• TASK TO COMPLETE: Return only those lines of the records below in which "back" appears.

Source records:
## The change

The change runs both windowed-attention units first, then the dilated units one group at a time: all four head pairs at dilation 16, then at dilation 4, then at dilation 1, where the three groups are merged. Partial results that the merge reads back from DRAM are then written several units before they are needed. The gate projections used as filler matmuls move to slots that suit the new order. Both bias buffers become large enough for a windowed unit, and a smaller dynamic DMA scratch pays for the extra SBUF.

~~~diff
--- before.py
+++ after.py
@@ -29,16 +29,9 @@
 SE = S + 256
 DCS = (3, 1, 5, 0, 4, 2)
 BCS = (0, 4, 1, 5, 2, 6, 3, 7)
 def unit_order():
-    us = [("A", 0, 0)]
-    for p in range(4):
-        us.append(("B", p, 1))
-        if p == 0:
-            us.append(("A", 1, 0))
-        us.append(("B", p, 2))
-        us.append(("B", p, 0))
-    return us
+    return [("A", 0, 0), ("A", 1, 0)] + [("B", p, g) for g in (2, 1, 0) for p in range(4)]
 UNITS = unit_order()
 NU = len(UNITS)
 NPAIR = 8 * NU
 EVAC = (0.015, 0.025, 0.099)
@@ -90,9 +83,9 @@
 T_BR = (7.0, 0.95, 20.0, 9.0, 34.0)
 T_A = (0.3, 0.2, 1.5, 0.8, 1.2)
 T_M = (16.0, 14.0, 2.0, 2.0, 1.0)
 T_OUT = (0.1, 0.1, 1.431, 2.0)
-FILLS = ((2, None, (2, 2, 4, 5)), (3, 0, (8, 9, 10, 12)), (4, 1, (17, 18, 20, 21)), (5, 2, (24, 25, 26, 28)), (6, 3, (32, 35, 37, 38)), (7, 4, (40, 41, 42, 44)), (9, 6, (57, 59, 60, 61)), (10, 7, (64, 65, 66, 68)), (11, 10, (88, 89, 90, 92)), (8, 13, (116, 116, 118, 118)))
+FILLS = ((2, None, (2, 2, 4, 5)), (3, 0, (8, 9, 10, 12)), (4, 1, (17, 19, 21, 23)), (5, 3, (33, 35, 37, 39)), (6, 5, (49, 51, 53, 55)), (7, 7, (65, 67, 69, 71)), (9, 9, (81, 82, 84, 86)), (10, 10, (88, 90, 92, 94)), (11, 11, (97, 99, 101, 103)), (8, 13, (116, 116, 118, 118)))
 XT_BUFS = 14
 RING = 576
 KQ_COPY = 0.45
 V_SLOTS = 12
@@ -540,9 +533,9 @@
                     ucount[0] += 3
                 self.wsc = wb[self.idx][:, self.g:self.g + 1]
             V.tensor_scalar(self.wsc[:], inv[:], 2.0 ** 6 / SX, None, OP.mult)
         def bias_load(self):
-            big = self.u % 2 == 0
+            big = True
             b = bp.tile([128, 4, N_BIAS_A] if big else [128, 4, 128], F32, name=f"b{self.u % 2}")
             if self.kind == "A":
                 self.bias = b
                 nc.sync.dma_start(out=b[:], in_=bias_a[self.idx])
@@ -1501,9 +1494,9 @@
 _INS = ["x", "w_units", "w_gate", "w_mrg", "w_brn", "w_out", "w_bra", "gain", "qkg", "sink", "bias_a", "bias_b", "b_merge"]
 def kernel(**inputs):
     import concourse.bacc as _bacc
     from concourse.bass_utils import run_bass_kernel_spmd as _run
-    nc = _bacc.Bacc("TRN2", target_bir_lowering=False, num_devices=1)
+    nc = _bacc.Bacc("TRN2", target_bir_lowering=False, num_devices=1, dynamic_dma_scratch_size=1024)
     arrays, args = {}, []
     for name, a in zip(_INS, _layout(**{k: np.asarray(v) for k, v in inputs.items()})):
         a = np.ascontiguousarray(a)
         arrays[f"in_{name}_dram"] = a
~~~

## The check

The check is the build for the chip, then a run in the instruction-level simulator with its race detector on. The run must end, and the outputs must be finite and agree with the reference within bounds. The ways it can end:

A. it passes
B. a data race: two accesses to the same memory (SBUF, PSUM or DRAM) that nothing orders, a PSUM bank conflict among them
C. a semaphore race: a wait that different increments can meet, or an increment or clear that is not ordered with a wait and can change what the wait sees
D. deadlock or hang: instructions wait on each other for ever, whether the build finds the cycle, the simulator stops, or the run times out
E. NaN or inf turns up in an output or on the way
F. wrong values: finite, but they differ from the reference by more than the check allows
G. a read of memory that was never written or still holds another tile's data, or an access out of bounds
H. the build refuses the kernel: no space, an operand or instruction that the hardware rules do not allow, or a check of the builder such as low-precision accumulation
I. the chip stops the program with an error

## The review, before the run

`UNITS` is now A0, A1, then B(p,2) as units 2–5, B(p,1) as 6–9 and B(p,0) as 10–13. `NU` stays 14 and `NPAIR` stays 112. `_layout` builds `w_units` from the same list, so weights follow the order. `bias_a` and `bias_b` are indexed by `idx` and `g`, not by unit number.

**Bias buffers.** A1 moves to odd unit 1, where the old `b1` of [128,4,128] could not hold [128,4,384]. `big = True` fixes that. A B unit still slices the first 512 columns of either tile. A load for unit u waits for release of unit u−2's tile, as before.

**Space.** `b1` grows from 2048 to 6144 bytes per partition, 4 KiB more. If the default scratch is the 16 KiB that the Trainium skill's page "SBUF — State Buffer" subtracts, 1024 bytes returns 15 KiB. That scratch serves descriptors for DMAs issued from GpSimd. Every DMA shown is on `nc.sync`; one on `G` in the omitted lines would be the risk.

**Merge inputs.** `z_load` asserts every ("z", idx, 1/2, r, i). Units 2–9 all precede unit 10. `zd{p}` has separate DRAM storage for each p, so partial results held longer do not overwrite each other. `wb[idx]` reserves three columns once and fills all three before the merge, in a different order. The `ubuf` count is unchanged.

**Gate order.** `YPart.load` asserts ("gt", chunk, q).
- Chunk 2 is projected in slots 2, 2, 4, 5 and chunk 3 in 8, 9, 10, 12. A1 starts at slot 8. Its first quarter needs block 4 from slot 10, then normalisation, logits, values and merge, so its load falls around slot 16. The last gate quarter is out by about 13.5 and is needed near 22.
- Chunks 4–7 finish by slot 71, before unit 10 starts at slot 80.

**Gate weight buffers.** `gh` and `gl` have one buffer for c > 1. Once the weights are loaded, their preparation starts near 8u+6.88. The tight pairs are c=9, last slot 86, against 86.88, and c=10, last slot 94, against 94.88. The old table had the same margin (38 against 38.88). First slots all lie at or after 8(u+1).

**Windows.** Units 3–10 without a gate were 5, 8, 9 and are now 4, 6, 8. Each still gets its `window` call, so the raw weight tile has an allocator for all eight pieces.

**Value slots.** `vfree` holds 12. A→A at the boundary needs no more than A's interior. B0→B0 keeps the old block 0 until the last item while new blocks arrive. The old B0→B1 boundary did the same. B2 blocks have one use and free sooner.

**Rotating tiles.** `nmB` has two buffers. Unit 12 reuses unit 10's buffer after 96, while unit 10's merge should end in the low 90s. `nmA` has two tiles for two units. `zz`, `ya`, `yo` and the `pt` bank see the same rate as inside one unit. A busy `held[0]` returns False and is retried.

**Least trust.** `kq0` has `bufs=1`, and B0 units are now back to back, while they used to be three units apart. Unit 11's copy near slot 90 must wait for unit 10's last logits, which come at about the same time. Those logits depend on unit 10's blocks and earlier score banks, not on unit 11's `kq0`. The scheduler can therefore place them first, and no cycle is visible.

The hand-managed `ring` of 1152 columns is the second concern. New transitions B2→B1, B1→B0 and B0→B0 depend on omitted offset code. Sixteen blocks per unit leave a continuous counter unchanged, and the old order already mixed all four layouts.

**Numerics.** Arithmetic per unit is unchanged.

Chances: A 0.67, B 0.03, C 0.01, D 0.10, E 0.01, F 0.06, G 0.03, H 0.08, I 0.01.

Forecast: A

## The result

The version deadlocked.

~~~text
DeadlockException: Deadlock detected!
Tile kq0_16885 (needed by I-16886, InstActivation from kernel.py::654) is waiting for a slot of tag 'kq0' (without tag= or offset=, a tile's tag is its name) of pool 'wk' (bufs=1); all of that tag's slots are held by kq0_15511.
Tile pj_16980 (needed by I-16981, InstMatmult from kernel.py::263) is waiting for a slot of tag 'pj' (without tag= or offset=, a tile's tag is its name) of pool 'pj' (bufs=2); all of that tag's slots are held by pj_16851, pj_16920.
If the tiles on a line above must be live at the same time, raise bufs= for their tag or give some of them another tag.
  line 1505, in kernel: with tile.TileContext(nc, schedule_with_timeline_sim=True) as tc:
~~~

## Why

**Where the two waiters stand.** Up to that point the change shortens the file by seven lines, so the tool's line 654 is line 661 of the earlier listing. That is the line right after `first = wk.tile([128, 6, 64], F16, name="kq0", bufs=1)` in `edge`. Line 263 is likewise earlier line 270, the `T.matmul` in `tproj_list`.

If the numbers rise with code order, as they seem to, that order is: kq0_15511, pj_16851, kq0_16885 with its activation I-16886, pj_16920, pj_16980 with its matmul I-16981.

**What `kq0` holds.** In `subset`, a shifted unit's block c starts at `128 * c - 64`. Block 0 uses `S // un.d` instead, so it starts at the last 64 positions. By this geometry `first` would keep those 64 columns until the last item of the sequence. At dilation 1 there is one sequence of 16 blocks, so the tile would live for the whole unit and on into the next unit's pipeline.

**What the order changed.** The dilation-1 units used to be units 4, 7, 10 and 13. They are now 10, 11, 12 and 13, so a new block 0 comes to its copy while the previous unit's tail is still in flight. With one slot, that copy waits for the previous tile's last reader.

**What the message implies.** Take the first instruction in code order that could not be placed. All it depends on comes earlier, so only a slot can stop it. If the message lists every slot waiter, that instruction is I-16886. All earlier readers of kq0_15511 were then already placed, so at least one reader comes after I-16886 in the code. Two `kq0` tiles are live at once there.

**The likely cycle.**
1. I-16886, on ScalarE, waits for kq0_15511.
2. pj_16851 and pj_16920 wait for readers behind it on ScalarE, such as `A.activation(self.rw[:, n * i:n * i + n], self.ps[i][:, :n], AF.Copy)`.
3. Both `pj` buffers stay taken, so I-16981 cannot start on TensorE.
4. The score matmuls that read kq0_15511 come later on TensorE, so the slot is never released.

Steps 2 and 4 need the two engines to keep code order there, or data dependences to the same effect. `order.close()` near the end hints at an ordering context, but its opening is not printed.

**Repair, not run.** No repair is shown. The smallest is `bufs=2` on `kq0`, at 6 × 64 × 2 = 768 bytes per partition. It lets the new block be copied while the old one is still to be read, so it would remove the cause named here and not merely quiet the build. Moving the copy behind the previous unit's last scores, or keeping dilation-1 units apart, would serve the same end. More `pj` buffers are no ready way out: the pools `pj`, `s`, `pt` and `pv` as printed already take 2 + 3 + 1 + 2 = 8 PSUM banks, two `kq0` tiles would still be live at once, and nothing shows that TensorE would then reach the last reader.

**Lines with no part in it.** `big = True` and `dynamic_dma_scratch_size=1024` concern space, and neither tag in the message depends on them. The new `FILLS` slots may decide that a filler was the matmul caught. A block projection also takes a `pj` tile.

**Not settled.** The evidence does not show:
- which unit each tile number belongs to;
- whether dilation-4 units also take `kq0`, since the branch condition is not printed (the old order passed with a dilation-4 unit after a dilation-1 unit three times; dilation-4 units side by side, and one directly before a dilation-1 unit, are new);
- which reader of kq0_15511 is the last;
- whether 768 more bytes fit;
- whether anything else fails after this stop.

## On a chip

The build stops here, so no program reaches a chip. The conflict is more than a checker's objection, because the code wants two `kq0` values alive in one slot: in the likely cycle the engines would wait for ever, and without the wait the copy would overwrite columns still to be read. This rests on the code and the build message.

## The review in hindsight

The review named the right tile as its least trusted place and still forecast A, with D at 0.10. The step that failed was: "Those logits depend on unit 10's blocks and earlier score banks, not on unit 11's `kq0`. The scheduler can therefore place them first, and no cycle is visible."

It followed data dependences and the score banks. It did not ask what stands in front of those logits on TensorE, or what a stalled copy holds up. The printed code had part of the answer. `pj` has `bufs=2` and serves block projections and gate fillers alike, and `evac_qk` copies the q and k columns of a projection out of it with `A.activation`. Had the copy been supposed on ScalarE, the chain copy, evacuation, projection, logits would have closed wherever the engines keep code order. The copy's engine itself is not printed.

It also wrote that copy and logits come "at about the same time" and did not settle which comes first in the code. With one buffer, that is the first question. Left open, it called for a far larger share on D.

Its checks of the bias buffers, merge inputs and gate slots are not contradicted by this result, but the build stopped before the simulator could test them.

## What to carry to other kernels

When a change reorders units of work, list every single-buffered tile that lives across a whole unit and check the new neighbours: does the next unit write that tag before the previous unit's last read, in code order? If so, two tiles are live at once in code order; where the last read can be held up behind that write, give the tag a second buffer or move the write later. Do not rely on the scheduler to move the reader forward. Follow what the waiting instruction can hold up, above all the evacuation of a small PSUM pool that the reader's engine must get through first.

• RESPONSE:
The change runs both windowed-attention units first, then the dilated units one group at a time: all four head pairs at dilation 16, then at dilation 4, then at dilation 1, where the three groups are merged. Partial results that the merge reads back from DRAM are then written several units before they are needed. The gate projections used as filler matmuls move to slots that suit the new order. Both bias buffers become large enough for a windowed unit, and a smaller dynamic DMA scratch pays for the extra SBUF.
**Least trust.** `kq0` has `bufs=1`, and B0 units are now back to back, while they used to be three units apart. Unit 11's copy near slot 90 must wait for unit 10's last logits, which come at about the same time. Those logits depend on unit 10's blocks and earlier score banks, not on unit 11's `kq0`. The scheduler can therefore place them first, and no cycle is visible.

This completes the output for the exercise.